Requirement:
If a line below contains "busy", count it. Report the final total and nothing more.

Extracted material:
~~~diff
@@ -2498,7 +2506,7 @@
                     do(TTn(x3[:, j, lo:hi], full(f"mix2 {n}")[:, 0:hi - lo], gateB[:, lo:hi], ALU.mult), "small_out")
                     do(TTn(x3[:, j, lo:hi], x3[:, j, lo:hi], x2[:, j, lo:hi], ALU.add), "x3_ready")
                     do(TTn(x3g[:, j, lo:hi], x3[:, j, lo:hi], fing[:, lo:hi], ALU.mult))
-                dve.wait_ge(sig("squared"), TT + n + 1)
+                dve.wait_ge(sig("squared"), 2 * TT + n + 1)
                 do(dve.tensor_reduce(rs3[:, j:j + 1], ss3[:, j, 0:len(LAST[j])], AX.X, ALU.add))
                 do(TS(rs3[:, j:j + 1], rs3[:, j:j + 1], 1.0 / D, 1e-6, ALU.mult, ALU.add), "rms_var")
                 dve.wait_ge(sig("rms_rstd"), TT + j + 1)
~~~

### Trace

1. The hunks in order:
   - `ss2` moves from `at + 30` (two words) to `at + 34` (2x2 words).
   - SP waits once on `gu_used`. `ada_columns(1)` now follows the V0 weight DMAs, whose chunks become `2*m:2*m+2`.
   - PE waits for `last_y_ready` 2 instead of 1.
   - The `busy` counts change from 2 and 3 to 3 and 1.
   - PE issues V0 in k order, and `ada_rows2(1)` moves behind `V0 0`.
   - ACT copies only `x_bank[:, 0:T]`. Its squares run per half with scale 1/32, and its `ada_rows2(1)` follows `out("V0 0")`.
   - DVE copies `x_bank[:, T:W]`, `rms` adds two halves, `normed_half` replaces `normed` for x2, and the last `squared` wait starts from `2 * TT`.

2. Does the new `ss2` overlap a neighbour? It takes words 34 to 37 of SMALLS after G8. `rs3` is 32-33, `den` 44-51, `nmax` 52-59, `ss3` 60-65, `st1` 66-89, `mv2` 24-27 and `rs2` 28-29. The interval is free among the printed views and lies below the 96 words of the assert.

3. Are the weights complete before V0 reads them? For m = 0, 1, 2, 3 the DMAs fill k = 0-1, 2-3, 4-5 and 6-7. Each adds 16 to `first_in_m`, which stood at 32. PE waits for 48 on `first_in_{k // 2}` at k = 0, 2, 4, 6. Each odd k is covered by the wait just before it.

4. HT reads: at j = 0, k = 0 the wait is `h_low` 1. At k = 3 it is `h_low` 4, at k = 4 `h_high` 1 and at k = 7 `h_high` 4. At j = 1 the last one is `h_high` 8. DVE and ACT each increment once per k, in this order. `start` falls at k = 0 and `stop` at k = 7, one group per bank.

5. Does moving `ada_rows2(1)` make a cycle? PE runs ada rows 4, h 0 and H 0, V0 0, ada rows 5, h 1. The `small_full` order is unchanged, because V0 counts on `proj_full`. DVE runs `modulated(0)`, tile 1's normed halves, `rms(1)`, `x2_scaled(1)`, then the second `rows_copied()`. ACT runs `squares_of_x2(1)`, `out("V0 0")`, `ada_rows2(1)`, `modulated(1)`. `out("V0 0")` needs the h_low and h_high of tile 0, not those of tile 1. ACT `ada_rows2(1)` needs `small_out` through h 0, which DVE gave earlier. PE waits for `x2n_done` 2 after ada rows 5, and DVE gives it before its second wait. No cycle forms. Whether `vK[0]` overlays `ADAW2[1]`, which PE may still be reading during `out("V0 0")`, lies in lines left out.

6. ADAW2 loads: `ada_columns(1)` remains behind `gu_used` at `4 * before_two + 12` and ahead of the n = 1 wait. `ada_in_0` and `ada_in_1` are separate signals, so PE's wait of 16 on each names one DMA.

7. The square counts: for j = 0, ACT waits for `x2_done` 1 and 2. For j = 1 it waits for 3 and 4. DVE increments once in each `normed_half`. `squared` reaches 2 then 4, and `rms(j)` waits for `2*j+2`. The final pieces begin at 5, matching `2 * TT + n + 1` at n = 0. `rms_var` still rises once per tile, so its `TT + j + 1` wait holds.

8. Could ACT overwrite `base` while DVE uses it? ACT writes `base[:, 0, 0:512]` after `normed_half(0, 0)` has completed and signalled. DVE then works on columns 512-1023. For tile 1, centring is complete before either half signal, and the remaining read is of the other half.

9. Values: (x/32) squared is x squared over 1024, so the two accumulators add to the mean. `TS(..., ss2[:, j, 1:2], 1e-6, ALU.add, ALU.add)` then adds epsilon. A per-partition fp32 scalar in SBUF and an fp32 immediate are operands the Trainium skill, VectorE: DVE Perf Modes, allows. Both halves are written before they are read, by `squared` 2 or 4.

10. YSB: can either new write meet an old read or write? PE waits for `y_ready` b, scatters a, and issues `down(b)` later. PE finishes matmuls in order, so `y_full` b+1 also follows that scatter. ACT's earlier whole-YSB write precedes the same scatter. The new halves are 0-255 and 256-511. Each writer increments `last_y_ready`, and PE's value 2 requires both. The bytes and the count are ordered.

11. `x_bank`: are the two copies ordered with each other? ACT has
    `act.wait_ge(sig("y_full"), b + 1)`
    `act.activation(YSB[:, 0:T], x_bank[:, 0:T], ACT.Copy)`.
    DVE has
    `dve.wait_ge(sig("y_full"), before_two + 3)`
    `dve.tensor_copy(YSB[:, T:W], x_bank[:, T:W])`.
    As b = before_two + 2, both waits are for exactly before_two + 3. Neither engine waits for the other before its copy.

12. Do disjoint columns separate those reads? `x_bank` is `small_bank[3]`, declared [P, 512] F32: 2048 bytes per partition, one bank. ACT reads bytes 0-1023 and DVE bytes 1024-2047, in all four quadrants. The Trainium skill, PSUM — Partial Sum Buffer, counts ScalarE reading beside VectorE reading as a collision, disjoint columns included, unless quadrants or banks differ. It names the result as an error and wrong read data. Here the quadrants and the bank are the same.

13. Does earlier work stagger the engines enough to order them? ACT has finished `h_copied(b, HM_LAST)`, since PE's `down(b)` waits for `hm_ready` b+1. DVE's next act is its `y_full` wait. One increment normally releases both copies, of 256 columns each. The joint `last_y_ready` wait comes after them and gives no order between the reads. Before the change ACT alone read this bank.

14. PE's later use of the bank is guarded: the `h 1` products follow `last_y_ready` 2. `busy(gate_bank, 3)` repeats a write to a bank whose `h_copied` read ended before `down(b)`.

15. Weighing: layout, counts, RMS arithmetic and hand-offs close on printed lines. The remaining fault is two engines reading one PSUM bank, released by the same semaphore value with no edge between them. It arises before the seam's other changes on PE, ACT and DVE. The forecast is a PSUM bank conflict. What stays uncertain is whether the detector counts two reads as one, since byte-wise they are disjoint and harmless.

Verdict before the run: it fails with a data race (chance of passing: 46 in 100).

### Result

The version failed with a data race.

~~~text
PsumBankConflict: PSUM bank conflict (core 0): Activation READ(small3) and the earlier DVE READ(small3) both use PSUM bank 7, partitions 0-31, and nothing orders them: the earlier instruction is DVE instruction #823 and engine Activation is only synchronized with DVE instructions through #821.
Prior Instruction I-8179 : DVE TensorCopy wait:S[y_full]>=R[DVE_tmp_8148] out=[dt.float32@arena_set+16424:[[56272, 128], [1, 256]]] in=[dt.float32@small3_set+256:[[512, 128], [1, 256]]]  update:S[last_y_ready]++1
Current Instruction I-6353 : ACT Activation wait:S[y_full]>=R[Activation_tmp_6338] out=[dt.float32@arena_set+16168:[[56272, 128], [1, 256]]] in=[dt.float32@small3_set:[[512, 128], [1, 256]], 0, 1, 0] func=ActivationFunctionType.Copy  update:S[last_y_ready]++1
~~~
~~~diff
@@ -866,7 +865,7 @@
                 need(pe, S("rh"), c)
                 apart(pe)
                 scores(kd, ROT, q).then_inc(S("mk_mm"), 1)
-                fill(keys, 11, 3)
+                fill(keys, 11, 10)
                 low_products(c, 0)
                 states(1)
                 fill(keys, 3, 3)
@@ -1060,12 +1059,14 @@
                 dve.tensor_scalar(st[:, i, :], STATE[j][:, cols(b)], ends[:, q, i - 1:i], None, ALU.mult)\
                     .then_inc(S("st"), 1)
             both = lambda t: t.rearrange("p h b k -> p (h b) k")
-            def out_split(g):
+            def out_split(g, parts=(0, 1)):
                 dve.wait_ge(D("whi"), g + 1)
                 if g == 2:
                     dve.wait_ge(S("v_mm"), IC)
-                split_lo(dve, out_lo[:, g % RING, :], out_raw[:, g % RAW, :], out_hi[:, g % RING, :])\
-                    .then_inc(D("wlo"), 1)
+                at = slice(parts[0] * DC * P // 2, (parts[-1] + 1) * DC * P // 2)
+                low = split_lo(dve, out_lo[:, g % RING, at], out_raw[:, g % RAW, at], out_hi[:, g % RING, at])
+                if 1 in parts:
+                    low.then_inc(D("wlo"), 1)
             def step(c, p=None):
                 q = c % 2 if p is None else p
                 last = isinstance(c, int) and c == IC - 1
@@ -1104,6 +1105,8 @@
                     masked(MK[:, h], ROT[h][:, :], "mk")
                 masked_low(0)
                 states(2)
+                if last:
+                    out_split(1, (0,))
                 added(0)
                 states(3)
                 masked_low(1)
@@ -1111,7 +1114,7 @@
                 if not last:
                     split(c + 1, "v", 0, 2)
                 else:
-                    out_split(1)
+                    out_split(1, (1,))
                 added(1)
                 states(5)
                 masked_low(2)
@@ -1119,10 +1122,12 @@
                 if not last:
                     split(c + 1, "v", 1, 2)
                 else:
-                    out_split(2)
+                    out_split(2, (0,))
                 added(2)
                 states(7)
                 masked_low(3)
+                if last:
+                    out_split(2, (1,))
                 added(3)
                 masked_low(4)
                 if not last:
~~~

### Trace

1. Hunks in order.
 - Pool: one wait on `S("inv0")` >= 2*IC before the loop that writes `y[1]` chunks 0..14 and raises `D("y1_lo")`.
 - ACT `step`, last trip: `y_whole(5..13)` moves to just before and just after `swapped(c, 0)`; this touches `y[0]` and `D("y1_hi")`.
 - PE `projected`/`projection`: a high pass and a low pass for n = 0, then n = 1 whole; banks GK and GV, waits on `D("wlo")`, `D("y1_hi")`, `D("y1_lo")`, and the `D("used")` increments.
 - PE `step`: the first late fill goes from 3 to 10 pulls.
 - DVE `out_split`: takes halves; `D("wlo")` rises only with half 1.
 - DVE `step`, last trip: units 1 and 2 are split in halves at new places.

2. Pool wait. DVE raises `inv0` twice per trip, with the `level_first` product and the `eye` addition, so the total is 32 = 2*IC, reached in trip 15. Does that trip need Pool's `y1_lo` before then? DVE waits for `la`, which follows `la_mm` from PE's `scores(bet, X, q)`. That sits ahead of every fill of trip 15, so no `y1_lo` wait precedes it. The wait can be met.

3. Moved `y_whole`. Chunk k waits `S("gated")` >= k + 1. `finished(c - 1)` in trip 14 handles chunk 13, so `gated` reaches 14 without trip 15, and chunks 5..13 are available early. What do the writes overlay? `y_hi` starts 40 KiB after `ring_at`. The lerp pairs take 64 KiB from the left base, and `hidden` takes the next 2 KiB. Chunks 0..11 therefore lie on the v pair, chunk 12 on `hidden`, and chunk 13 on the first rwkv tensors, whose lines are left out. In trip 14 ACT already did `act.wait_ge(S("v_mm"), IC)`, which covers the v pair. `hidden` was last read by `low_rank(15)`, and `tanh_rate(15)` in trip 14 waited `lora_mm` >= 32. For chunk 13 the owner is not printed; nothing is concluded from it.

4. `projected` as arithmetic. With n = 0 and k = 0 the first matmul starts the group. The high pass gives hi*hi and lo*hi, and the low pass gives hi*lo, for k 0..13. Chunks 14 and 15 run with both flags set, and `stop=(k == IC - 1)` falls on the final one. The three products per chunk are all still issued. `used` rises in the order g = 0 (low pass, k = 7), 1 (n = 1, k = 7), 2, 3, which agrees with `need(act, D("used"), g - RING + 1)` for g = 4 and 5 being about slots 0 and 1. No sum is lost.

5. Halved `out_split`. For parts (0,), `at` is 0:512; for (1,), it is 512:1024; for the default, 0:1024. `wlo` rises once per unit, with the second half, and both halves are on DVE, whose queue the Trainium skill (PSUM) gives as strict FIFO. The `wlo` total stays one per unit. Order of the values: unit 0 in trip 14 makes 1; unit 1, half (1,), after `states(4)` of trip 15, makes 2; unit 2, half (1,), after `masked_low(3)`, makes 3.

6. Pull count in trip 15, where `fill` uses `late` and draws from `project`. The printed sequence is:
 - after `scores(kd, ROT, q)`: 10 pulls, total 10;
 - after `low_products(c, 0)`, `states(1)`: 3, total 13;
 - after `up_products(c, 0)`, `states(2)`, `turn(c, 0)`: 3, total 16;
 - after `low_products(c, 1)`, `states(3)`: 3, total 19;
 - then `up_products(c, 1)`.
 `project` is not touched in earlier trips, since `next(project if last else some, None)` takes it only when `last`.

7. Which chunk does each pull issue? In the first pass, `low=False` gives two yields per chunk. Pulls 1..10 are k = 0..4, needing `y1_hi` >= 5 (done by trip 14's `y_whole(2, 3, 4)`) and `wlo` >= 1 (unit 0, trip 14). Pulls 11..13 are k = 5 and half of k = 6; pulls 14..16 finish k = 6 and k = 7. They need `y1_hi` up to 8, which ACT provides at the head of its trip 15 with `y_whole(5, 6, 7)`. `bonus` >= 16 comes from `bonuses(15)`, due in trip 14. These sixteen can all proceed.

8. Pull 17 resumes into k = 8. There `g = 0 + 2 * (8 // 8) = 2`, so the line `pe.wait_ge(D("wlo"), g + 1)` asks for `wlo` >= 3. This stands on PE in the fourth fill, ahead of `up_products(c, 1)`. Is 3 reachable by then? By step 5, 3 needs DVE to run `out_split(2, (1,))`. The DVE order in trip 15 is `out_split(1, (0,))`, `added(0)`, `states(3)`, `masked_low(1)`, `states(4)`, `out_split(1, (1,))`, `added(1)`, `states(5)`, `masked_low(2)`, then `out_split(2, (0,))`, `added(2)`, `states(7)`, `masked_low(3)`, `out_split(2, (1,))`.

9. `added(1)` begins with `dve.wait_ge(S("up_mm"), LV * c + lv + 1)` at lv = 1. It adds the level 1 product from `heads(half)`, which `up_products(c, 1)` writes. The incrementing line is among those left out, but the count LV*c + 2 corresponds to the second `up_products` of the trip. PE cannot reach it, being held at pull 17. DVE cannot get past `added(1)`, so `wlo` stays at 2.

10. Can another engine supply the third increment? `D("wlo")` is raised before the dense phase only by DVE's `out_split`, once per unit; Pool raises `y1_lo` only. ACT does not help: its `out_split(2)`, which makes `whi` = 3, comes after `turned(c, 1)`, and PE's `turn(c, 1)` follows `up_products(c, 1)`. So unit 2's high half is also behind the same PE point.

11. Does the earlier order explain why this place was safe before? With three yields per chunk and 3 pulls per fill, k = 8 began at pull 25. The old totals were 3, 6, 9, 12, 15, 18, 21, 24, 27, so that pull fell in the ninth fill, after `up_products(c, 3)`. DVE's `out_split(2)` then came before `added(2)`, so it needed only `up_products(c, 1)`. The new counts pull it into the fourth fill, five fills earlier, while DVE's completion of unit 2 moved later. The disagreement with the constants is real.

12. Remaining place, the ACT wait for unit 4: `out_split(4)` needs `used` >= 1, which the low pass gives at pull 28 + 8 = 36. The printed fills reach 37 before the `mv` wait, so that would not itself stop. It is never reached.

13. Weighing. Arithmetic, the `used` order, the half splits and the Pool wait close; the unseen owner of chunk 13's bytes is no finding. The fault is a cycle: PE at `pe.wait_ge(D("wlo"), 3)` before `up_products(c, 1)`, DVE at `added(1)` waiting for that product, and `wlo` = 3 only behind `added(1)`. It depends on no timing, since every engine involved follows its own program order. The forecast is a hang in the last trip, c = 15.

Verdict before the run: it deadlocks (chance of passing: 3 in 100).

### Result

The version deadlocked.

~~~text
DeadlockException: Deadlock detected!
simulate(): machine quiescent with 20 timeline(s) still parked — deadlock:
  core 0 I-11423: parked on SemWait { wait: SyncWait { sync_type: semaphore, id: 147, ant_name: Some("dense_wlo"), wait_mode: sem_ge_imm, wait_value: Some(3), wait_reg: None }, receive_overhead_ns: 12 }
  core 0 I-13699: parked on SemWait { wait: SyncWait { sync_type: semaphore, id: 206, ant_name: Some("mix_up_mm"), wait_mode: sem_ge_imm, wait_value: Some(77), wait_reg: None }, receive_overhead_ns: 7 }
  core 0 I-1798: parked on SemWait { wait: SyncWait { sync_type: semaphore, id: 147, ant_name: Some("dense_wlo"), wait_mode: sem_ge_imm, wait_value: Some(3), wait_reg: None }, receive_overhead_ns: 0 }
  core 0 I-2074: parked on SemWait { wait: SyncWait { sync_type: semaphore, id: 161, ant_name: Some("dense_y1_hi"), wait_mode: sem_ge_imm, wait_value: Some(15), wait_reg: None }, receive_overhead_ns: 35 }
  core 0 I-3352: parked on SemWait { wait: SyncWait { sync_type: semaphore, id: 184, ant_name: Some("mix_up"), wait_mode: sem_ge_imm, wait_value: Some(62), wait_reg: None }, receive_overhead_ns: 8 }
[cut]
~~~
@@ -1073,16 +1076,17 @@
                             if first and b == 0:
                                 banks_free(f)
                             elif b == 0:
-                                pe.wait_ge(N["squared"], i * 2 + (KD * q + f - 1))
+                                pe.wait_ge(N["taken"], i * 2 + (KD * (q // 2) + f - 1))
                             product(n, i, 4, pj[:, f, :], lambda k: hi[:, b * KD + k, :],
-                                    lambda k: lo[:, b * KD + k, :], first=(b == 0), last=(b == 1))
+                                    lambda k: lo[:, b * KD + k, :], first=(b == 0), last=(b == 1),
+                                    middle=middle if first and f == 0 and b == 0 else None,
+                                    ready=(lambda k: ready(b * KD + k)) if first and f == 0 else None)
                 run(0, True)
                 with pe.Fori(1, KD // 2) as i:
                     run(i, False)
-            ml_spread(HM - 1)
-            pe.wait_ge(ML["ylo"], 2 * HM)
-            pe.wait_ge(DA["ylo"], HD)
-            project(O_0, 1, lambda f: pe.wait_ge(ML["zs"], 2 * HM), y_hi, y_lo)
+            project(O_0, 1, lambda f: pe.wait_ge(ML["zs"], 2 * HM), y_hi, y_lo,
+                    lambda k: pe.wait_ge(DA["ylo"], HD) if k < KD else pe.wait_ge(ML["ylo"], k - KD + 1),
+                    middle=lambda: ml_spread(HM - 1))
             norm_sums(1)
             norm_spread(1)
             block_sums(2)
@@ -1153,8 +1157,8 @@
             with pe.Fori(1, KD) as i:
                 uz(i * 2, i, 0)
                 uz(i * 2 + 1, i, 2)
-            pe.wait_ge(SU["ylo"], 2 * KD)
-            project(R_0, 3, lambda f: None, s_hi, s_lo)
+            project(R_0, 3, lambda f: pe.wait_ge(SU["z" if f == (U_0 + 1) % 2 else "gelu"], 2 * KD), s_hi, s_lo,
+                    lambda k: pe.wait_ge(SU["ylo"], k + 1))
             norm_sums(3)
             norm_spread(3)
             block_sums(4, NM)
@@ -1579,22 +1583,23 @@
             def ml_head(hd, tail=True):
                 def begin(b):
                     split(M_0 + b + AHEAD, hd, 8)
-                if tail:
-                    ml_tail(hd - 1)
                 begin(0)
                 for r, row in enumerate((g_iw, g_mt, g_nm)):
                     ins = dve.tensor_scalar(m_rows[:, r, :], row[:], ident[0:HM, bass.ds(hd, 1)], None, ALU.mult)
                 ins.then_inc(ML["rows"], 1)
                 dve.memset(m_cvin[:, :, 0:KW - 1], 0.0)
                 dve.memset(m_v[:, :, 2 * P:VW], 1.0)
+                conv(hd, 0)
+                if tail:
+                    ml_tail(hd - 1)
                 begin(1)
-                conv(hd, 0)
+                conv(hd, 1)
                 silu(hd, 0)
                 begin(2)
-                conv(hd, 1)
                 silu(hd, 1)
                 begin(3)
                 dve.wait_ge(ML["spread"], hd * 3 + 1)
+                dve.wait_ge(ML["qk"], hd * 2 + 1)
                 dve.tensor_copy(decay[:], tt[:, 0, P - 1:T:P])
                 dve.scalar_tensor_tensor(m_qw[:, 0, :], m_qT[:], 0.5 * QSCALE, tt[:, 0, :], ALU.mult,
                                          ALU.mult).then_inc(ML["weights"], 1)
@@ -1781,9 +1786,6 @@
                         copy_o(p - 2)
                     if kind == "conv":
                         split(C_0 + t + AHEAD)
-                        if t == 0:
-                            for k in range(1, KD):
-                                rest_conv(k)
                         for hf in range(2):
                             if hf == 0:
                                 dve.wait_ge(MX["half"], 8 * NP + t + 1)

Answer below:
2